▶ **Recorded information**
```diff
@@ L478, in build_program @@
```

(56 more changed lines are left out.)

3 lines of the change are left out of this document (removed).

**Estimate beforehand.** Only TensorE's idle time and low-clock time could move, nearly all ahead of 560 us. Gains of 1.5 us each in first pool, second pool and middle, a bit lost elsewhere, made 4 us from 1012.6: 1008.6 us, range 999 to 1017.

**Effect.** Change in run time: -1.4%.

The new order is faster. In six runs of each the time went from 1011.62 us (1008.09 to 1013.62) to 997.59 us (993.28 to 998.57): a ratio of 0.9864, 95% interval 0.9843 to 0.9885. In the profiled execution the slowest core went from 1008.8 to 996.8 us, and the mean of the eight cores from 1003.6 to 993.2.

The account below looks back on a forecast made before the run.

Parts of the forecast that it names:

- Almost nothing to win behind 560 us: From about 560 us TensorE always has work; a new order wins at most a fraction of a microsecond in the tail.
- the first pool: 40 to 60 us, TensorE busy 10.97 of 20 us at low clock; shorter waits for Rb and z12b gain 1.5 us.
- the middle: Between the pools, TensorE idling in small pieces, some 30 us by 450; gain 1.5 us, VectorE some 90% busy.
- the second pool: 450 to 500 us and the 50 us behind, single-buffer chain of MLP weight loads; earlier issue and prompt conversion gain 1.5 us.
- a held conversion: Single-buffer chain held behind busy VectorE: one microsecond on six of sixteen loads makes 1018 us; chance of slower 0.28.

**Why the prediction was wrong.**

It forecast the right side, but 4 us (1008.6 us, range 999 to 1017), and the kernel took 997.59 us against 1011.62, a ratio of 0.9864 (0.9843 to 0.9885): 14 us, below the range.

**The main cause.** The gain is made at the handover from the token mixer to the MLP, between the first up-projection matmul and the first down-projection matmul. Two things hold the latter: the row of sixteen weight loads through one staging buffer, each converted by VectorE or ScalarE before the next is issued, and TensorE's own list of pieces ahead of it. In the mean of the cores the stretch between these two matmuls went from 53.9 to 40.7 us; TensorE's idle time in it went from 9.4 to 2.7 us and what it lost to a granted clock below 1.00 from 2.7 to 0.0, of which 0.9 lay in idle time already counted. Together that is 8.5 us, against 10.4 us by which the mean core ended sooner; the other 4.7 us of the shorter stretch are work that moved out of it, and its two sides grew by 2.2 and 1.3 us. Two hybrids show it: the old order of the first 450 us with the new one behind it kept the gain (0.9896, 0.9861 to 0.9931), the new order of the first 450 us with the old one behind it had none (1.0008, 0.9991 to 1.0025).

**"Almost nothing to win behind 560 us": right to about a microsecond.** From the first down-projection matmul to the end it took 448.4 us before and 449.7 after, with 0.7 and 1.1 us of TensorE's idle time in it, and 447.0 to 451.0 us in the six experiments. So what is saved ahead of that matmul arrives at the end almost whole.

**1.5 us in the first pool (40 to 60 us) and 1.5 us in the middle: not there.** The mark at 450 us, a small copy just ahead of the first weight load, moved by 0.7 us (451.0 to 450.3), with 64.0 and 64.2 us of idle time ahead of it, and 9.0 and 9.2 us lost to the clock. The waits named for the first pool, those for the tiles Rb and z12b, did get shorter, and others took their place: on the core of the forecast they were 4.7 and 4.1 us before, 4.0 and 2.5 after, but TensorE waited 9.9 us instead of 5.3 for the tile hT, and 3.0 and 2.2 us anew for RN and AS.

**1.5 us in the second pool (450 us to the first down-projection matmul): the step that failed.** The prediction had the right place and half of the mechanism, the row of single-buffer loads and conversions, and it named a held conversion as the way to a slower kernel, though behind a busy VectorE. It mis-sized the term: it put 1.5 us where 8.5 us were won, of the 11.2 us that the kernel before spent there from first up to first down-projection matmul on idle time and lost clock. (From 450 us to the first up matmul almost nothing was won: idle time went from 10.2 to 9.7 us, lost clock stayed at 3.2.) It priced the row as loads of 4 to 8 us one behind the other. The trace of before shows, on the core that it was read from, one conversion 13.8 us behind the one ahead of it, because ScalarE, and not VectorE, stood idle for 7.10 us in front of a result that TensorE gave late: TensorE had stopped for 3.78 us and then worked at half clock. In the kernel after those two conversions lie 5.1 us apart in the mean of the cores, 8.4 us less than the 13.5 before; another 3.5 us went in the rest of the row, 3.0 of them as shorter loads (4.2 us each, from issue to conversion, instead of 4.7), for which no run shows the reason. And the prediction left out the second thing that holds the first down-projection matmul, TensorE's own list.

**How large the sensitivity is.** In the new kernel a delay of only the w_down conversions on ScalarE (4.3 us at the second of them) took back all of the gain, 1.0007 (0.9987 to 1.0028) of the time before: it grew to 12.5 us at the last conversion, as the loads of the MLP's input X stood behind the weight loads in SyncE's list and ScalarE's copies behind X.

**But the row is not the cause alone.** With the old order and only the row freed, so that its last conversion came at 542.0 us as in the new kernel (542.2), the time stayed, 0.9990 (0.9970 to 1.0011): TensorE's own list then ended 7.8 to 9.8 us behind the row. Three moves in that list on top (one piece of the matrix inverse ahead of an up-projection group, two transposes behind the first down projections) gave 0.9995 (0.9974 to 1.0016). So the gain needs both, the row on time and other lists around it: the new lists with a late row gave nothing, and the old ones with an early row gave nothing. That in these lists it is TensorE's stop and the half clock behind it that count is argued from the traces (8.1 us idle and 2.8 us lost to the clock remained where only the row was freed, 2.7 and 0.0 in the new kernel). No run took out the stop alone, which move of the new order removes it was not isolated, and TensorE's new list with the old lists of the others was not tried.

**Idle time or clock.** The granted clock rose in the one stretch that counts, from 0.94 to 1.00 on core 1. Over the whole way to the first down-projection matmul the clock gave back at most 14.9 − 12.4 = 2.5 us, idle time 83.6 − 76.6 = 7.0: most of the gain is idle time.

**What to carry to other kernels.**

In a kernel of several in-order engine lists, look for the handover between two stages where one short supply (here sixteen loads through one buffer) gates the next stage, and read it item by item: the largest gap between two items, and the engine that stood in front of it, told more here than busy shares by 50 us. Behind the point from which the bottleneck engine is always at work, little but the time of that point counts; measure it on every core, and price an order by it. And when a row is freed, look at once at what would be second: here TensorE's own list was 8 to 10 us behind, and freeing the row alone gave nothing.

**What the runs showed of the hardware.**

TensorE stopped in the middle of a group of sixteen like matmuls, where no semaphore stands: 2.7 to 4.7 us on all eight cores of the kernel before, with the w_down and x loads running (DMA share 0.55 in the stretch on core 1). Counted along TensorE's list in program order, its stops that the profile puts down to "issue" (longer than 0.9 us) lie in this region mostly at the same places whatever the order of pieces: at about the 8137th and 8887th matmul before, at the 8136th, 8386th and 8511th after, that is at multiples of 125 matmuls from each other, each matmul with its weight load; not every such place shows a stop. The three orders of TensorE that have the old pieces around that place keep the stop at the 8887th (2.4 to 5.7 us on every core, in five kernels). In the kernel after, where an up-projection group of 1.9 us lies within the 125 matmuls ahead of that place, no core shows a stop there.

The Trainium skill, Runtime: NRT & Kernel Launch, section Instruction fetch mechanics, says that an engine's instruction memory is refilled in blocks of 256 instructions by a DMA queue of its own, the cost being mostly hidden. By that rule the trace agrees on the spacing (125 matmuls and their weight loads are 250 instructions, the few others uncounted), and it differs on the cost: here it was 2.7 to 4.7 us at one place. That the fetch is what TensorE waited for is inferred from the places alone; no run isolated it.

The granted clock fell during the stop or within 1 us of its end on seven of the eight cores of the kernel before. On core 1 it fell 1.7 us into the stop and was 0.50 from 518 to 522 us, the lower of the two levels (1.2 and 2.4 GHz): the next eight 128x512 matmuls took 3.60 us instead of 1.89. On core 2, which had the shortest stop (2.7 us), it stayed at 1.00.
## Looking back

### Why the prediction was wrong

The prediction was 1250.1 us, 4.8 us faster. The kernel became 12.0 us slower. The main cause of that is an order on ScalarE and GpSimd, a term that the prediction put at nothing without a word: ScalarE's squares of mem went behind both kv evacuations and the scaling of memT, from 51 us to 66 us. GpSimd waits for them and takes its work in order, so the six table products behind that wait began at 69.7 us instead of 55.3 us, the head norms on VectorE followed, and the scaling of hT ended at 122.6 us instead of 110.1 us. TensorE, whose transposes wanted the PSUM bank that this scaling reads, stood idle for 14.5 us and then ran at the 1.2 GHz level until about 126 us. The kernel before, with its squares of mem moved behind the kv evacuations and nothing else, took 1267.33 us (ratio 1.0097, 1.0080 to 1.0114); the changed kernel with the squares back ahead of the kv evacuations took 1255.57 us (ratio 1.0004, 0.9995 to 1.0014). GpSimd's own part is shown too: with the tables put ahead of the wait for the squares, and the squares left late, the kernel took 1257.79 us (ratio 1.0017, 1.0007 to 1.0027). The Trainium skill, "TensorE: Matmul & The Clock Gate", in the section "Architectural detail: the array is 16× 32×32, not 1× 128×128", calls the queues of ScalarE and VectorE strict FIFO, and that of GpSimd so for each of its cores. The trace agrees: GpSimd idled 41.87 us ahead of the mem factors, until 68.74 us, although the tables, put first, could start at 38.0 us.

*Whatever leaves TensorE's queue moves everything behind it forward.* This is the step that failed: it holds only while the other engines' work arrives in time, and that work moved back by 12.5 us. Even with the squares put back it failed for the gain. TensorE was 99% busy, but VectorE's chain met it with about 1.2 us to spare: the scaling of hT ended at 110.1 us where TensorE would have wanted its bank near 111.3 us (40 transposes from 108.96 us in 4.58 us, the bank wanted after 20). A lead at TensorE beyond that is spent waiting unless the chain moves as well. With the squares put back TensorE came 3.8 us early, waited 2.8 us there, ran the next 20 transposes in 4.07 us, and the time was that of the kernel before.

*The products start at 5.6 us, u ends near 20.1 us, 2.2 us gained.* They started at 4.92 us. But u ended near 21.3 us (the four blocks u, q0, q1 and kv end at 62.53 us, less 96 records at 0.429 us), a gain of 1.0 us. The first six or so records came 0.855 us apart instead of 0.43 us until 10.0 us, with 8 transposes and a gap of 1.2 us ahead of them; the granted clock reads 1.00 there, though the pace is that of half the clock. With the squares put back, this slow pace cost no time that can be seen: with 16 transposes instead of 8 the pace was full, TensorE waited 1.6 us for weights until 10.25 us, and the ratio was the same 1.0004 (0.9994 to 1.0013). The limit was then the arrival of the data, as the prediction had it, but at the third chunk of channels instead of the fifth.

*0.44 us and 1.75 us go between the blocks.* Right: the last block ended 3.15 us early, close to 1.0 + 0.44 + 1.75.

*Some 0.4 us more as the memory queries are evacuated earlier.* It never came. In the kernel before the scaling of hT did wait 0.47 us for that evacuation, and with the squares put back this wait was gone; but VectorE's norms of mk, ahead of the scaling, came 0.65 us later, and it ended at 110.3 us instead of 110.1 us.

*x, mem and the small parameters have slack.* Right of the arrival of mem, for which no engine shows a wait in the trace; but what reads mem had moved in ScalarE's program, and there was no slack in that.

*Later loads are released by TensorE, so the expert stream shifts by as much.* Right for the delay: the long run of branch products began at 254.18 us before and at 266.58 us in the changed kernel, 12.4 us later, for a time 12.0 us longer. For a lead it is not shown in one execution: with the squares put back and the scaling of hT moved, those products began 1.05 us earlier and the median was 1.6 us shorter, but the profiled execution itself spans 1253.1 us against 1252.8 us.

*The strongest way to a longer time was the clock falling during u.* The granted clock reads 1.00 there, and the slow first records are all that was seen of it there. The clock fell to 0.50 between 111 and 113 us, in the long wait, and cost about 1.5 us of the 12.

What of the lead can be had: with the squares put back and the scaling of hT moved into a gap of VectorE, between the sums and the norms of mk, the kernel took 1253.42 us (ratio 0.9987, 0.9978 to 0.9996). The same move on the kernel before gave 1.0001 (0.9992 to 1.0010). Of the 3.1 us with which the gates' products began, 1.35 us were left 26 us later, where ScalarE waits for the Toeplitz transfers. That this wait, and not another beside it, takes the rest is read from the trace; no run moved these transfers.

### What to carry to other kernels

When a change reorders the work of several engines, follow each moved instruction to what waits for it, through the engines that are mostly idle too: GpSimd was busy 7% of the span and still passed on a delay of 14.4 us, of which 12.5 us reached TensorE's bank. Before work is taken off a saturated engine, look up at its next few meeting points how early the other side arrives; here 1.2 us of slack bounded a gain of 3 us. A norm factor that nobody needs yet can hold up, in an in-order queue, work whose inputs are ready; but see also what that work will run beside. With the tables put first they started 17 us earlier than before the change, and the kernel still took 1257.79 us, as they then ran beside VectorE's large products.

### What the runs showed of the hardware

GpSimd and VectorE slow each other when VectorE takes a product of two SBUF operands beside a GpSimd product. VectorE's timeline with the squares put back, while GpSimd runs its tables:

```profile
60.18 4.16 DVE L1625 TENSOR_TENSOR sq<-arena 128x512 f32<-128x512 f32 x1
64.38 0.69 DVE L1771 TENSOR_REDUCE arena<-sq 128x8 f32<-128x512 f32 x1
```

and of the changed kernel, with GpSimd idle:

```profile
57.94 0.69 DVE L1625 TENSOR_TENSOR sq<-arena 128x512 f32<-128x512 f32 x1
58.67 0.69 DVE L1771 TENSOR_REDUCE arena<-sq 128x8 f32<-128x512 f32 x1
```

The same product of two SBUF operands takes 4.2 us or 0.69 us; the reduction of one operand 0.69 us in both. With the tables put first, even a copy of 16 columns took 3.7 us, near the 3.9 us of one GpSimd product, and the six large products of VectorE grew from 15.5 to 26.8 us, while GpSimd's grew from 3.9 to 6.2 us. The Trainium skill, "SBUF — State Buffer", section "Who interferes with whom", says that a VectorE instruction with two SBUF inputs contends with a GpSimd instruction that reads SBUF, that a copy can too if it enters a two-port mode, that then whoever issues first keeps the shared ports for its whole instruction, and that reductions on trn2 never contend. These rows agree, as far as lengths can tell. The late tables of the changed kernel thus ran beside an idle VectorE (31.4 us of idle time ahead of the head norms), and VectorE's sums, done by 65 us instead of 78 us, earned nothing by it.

▶ **Exercise objective**
Reproduce verbatim the lines above, from the line with "to other kernels.**" through the line with "of the hardware.**".

▶ **The answer**
**What to carry to other kernels.**

In a kernel of several in-order engine lists, look for the handover between two stages where one short supply (here sixteen loads through one buffer) gates the next stage, and read it item by item: the largest gap between two items, and the engine that stood in front of it, told more here than busy shares by 50 us. Behind the point from which the bottleneck engine is always at work, little but the time of that point counts; measure it on every core, and price an order by it. And when a row is freed, look at once at what would be second: here TensorE's own list was 8 to 10 us behind, and freeing the row alone gave nothing.

**What the runs showed of the hardware.**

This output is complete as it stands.